▶ [Exercise goal]: Check every line of the entries that follow, and copy the ones containing "waited".

▶ [Given entries]:
- - - - - - -

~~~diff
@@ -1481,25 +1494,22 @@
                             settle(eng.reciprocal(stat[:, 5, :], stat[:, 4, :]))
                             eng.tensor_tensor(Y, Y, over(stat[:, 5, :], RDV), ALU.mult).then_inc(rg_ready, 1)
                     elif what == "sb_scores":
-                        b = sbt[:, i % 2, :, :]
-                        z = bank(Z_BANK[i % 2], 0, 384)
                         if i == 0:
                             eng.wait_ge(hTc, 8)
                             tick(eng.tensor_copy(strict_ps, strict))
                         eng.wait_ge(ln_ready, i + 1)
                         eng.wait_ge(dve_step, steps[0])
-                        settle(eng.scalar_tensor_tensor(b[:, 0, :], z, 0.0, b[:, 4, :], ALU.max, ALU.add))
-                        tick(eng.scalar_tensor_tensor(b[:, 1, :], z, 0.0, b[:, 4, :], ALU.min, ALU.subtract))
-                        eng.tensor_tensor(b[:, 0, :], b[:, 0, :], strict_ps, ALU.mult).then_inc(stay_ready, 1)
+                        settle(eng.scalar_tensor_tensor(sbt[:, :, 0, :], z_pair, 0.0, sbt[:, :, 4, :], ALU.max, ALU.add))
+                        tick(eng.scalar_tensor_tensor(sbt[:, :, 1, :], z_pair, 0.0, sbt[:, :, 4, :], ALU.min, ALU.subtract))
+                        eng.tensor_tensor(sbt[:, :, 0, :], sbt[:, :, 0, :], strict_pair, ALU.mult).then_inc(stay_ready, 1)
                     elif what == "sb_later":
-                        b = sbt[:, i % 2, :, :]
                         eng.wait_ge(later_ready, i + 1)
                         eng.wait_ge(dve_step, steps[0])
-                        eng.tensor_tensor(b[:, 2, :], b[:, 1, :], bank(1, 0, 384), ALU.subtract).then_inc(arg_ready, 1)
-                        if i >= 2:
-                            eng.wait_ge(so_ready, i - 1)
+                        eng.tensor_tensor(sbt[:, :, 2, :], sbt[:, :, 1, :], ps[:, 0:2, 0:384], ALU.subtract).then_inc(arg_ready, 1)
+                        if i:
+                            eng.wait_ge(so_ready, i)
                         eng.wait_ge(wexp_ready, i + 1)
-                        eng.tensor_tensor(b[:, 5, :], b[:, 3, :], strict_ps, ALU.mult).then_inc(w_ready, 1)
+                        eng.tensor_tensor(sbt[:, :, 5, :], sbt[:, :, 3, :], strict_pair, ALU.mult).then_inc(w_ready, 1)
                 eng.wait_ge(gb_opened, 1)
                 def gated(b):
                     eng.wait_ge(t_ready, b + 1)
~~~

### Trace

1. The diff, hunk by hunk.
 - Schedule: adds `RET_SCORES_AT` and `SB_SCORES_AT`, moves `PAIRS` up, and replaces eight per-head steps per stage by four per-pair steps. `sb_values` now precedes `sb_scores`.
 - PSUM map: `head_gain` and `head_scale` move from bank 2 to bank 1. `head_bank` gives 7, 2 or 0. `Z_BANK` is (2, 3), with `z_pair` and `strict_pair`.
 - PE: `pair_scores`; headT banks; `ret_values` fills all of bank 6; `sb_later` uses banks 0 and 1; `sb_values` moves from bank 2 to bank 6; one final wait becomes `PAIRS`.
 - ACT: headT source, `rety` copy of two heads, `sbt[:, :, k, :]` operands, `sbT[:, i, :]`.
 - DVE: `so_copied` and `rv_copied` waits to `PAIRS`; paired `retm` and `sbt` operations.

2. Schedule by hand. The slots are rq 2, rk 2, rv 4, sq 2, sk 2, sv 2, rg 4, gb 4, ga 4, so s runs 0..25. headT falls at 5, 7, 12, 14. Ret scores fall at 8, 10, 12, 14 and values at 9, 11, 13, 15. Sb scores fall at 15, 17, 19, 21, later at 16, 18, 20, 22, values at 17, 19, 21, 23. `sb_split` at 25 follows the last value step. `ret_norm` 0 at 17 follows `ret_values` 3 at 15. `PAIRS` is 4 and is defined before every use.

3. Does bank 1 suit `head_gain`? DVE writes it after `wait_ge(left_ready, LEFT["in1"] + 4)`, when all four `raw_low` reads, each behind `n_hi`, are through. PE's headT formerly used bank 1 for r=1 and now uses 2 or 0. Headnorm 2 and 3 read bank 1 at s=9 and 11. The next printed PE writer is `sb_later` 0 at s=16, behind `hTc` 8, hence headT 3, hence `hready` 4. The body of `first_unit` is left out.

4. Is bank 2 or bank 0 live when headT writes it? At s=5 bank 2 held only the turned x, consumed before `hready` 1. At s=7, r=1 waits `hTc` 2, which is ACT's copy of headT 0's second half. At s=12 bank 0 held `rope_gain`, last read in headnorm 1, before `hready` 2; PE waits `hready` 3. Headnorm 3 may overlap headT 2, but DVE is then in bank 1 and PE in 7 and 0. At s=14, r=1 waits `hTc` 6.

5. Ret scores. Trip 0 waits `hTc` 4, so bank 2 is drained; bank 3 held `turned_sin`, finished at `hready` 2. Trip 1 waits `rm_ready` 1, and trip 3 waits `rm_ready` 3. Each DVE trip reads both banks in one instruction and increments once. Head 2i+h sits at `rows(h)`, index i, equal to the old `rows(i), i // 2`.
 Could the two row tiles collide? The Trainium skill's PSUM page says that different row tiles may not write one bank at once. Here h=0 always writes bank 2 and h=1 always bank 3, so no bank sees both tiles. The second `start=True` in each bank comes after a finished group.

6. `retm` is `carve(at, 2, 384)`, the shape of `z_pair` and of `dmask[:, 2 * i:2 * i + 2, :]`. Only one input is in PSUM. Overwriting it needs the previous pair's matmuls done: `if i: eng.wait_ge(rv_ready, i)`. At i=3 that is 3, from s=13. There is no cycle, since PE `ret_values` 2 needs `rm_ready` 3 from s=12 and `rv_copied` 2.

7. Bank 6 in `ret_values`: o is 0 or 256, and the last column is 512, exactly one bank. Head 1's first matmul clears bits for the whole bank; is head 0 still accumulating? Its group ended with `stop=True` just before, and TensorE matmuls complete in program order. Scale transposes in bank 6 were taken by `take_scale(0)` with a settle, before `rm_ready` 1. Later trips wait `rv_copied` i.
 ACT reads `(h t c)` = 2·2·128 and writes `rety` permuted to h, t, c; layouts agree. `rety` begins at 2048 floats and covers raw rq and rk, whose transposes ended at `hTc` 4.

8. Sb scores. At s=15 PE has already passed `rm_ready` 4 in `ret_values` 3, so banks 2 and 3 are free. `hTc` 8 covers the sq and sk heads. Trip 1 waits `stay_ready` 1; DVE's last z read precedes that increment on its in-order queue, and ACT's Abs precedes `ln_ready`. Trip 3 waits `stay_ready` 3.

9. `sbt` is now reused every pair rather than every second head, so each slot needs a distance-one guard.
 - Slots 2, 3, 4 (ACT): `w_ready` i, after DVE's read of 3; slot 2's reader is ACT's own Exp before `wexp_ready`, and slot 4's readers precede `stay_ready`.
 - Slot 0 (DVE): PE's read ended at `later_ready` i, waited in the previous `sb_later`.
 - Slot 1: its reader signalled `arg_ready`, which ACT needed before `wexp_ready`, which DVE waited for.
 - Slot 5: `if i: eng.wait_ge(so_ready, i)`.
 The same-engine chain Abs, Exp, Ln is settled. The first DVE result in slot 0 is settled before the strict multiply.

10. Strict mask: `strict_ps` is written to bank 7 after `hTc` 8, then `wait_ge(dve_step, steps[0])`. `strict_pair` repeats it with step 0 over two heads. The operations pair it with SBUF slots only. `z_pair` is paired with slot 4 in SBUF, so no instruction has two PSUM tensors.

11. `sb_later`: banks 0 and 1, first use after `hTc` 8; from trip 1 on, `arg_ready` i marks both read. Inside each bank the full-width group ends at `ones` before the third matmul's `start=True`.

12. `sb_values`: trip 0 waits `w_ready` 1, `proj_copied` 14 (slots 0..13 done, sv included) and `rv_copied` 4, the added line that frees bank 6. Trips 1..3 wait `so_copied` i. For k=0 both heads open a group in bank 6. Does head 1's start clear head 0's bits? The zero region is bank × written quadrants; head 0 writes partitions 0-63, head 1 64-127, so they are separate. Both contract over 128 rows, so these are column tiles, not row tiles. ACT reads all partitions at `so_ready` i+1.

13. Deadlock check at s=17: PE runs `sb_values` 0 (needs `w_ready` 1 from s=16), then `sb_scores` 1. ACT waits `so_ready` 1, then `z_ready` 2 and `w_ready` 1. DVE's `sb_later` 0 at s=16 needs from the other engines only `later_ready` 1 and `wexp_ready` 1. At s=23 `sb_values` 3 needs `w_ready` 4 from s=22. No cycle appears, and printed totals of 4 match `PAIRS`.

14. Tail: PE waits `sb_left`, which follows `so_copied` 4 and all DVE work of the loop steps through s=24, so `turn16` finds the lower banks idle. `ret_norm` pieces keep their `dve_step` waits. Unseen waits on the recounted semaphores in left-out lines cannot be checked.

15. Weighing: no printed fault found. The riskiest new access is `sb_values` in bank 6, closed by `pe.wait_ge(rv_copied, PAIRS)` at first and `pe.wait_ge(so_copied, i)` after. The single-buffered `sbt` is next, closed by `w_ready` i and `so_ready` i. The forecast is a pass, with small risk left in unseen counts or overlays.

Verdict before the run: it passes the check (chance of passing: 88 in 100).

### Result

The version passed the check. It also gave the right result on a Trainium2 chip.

- - - - - - -

▶ [Task answer]:
 - Slot 0 (DVE): PE's read ended at `later_ready` i, waited in the previous `sb_later`.
 - Slot 1: its reader signalled `arg_ready`, which ACT needed before `wexp_ready`, which DVE waited for.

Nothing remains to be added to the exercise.